[Dataset excerpts]

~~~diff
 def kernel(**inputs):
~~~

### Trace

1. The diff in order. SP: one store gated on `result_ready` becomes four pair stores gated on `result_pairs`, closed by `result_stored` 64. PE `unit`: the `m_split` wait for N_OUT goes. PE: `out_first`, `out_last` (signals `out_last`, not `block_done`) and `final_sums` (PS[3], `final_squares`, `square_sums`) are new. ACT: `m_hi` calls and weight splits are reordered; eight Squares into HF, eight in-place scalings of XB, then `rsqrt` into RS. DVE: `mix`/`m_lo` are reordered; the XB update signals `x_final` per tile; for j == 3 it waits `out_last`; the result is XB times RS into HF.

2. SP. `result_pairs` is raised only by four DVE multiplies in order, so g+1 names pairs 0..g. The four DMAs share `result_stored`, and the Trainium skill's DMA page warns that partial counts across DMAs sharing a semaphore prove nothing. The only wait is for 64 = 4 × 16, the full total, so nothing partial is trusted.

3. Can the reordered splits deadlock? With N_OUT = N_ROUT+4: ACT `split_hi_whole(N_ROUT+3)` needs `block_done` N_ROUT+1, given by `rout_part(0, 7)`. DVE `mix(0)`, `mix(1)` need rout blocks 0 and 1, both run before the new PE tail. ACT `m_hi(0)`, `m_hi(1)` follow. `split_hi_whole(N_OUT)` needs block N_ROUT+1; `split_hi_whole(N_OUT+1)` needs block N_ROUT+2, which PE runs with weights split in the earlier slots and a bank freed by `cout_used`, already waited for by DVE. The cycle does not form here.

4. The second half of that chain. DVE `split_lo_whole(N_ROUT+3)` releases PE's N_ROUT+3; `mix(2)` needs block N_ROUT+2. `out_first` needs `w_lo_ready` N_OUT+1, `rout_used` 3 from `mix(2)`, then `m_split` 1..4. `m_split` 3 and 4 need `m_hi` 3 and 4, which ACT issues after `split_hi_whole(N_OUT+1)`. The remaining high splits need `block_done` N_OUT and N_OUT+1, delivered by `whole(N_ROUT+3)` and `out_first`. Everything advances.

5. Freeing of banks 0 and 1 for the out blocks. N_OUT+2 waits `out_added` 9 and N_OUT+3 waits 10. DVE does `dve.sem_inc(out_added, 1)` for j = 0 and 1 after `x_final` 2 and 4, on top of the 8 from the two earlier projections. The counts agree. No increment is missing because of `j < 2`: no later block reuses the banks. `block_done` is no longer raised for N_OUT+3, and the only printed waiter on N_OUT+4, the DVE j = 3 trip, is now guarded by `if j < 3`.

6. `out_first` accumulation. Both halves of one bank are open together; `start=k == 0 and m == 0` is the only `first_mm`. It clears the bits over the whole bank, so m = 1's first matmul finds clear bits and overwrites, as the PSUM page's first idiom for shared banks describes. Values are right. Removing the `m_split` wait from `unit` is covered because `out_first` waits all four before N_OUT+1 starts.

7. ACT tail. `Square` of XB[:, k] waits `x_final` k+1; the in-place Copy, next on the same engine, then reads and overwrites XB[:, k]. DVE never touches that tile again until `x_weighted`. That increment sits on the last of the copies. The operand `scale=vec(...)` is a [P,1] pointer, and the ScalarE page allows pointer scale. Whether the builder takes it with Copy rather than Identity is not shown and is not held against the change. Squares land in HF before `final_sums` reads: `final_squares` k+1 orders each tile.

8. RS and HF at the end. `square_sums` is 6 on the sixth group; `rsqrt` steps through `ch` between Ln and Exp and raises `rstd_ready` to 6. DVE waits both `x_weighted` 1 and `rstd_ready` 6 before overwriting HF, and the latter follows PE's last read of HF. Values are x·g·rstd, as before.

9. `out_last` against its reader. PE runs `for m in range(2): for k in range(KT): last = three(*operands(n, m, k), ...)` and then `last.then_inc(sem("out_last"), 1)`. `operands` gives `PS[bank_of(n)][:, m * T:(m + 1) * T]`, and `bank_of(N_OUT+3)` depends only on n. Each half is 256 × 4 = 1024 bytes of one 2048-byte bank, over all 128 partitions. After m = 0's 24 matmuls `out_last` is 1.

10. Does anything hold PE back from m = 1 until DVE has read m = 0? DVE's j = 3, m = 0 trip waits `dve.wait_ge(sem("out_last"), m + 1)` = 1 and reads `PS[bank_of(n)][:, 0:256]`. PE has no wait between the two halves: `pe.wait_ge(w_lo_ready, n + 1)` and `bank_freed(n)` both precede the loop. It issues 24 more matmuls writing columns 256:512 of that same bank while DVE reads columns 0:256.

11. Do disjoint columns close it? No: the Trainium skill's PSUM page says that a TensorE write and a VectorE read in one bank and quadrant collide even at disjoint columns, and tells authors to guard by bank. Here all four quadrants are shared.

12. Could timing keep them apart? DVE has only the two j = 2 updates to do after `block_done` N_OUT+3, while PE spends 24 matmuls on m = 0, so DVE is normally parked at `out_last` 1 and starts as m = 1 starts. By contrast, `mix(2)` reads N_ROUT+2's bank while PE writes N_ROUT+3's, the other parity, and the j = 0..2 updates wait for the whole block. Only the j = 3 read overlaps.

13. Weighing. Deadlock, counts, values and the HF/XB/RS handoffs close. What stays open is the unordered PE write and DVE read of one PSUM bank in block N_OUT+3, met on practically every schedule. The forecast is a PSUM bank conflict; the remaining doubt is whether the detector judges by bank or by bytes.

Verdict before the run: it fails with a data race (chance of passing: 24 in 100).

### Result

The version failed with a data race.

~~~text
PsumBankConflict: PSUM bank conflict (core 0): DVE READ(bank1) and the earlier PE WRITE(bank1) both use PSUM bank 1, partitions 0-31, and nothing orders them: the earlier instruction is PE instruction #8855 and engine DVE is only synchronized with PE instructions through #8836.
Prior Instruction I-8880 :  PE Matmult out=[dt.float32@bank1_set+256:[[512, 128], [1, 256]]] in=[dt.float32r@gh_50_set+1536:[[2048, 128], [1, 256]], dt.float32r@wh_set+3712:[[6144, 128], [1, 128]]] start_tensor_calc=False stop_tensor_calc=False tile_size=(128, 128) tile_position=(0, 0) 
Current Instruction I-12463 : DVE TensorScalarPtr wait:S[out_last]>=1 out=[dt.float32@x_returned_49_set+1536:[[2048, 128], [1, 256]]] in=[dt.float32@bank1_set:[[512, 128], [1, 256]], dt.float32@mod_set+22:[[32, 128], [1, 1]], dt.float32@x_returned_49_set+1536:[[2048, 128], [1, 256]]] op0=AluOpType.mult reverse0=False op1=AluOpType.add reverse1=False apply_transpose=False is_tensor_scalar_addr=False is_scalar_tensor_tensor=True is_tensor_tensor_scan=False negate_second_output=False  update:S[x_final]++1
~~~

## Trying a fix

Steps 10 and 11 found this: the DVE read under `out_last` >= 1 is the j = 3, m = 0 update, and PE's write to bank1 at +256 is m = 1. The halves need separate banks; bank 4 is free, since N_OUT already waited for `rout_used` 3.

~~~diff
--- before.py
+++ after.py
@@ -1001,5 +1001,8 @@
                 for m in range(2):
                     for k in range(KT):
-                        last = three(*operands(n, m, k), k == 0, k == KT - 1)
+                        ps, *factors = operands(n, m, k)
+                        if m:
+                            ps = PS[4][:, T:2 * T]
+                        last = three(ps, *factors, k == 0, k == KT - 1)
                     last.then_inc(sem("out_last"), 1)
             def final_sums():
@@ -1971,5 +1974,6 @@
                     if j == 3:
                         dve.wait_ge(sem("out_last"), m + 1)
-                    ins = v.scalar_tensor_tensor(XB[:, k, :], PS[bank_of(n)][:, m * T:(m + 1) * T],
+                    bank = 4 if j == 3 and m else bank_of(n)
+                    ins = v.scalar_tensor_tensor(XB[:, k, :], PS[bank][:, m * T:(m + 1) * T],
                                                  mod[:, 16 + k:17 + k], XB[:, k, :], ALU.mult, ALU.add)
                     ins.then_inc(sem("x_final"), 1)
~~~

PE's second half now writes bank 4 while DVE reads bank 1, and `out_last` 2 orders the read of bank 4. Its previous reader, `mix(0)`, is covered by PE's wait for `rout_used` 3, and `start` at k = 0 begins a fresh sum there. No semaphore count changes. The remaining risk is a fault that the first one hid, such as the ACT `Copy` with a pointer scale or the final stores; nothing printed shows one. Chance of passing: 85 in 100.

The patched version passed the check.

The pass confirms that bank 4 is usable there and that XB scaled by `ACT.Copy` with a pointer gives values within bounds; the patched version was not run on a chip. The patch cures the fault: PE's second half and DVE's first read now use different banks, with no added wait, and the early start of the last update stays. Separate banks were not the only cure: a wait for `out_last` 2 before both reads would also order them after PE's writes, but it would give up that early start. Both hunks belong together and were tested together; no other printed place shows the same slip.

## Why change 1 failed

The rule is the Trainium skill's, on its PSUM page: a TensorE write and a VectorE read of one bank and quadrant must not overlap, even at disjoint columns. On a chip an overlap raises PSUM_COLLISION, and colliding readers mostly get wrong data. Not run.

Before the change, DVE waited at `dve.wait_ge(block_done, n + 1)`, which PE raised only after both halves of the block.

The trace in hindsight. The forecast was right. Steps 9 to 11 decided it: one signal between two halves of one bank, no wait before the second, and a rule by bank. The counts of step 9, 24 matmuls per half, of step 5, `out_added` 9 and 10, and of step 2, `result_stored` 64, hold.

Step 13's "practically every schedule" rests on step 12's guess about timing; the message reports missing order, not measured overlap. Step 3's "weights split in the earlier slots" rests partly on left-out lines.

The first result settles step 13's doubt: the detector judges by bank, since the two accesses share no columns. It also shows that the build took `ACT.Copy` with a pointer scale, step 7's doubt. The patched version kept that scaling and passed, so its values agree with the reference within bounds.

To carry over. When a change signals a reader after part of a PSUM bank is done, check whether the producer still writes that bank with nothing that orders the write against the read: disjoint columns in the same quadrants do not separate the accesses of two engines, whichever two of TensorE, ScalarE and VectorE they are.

- [Task statement]:
From the opening line of the data above, please print each line as written up to and including the line that contains "3. Can the reordered", and nothing more.

- [Result]:
~~~diff
 def kernel(**inputs):
~~~

### Trace

1. The diff in order. SP: one store gated on `result_ready` becomes four pair stores gated on `result_pairs`, closed by `result_stored` 64. PE `unit`: the `m_split` wait for N_OUT goes. PE: `out_first`, `out_last` (signals `out_last`, not `block_done`) and `final_sums` (PS[3], `final_squares`, `square_sums`) are new. ACT: `m_hi` calls and weight splits are reordered; eight Squares into HF, eight in-place scalings of XB, then `rsqrt` into RS. DVE: `mix`/`m_lo` are reordered; the XB update signals `x_final` per tile; for j == 3 it waits `out_last`; the result is XB times RS into HF.

2. SP. `result_pairs` is raised only by four DVE multiplies in order, so g+1 names pairs 0..g. The four DMAs share `result_stored`, and the Trainium skill's DMA page warns that partial counts across DMAs sharing a semaphore prove nothing. The only wait is for 64 = 4 × 16, the full total, so nothing partial is trusted.

3. Can the reordered splits deadlock? With N_OUT = N_ROUT+4: ACT `split_hi_whole(N_ROUT+3)` needs `block_done` N_ROUT+1, given by `rout_part(0, 7)`. DVE `mix(0)`, `mix(1)` need rout blocks 0 and 1, both run before the new PE tail. ACT `m_hi(0)`, `m_hi(1)` follow. `split_hi_whole(N_OUT)` needs block N_ROUT+1; `split_hi_whole(N_OUT+1)` needs block N_ROUT+2, which PE runs with weights split in the earlier slots and a bank freed by `cout_used`, already waited for by DVE. The cycle does not form here.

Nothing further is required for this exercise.